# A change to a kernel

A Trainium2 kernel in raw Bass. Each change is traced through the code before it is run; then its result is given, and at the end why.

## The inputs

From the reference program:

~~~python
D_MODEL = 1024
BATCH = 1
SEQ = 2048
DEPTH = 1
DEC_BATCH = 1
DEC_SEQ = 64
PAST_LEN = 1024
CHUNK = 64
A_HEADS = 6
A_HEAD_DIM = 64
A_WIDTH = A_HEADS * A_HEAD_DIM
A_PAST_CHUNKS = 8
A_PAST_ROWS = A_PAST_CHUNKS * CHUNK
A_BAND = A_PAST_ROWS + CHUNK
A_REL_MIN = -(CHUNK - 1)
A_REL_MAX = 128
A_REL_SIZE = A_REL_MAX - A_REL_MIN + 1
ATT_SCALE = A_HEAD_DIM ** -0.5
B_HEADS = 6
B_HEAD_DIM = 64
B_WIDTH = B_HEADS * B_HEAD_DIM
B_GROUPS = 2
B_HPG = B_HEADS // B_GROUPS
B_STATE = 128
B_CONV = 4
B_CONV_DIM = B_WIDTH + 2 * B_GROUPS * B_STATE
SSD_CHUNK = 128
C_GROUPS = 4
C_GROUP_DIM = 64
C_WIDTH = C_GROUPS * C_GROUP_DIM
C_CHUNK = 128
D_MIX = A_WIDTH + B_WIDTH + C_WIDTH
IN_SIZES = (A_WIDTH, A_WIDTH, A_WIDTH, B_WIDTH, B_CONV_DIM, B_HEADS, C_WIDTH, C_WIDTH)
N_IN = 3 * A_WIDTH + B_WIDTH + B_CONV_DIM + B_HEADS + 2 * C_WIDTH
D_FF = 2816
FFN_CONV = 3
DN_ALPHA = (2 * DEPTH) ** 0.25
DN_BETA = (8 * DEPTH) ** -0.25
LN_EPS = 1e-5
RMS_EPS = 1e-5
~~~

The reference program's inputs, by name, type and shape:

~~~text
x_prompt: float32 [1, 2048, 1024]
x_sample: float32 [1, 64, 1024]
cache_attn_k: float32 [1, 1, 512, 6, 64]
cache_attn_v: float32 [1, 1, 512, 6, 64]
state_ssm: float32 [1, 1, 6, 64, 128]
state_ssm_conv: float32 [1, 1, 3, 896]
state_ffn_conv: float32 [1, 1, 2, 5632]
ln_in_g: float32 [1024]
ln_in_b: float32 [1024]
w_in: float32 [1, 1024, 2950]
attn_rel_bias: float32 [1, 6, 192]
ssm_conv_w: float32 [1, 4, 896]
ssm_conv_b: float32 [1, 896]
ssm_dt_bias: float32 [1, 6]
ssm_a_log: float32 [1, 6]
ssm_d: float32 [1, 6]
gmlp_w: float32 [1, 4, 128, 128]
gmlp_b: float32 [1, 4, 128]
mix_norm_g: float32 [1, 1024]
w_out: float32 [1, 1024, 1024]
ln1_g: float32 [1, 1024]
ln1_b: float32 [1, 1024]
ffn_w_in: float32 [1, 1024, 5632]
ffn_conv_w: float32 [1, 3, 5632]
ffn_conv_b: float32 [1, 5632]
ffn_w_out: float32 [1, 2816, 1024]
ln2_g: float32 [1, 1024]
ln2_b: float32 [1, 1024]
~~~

※ ※ ※

# WHAT IS BEING ASKED
The line containing "A_WIDTH = A_HEADS * A_HEAD_DIM" marks where to begin; copy it and every later line exactly, through the end of the data.

# WORKED SOLUTION
A_WIDTH = A_HEADS * A_HEAD_DIM
A_PAST_CHUNKS = 8
A_PAST_ROWS = A_PAST_CHUNKS * CHUNK
A_BAND = A_PAST_ROWS + CHUNK
A_REL_MIN = -(CHUNK - 1)
A_REL_MAX = 128
A_REL_SIZE = A_REL_MAX - A_REL_MIN + 1
ATT_SCALE = A_HEAD_DIM ** -0.5
B_HEADS = 6
B_HEAD_DIM = 64
B_WIDTH = B_HEADS * B_HEAD_DIM
B_GROUPS = 2
B_HPG = B_HEADS // B_GROUPS
B_STATE = 128
B_CONV = 4
B_CONV_DIM = B_WIDTH + 2 * B_GROUPS * B_STATE
SSD_CHUNK = 128
C_GROUPS = 4
C_GROUP_DIM = 64
C_WIDTH = C_GROUPS * C_GROUP_DIM
C_CHUNK = 128
D_MIX = A_WIDTH + B_WIDTH + C_WIDTH
IN_SIZES = (A_WIDTH, A_WIDTH, A_WIDTH, B_WIDTH, B_CONV_DIM, B_HEADS, C_WIDTH, C_WIDTH)
N_IN = 3 * A_WIDTH + B_WIDTH + B_CONV_DIM + B_HEADS + 2 * C_WIDTH
D_FF = 2816
FFN_CONV = 3
DN_ALPHA = (2 * DEPTH) ** 0.25
DN_BETA = (8 * DEPTH) ** -0.25
LN_EPS = 1e-5
RMS_EPS = 1e-5
~~~

The reference program's inputs, by name, type and shape:

~~~text
x_prompt: float32 [1, 2048, 1024]
x_sample: float32 [1, 64, 1024]
cache_attn_k: float32 [1, 1, 512, 6, 64]
cache_attn_v: float32 [1, 1, 512, 6, 64]
state_ssm: float32 [1, 1, 6, 64, 128]
state_ssm_conv: float32 [1, 1, 3, 896]
state_ffn_conv: float32 [1, 1, 2, 5632]
ln_in_g: float32 [1024]
ln_in_b: float32 [1024]
w_in: float32 [1, 1024, 2950]
attn_rel_bias: float32 [1, 6, 192]
ssm_conv_w: float32 [1, 4, 896]
ssm_conv_b: float32 [1, 896]
ssm_dt_bias: float32 [1, 6]
ssm_a_log: float32 [1, 6]
ssm_d: float32 [1, 6]
gmlp_w: float32 [1, 4, 128, 128]
gmlp_b: float32 [1, 4, 128]
mix_norm_g: float32 [1, 1024]
w_out: float32 [1, 1024, 1024]
ln1_g: float32 [1, 1024]
ln1_b: float32 [1, 1024]
ffn_w_in: float32 [1, 1024, 5632]
ffn_conv_w: float32 [1, 3, 5632]
ffn_conv_b: float32 [1, 5632]
ffn_w_out: float32 [1, 2816, 1024]
ln2_g: float32 [1, 1024]
ln2_b: float32 [1, 1024]
~~~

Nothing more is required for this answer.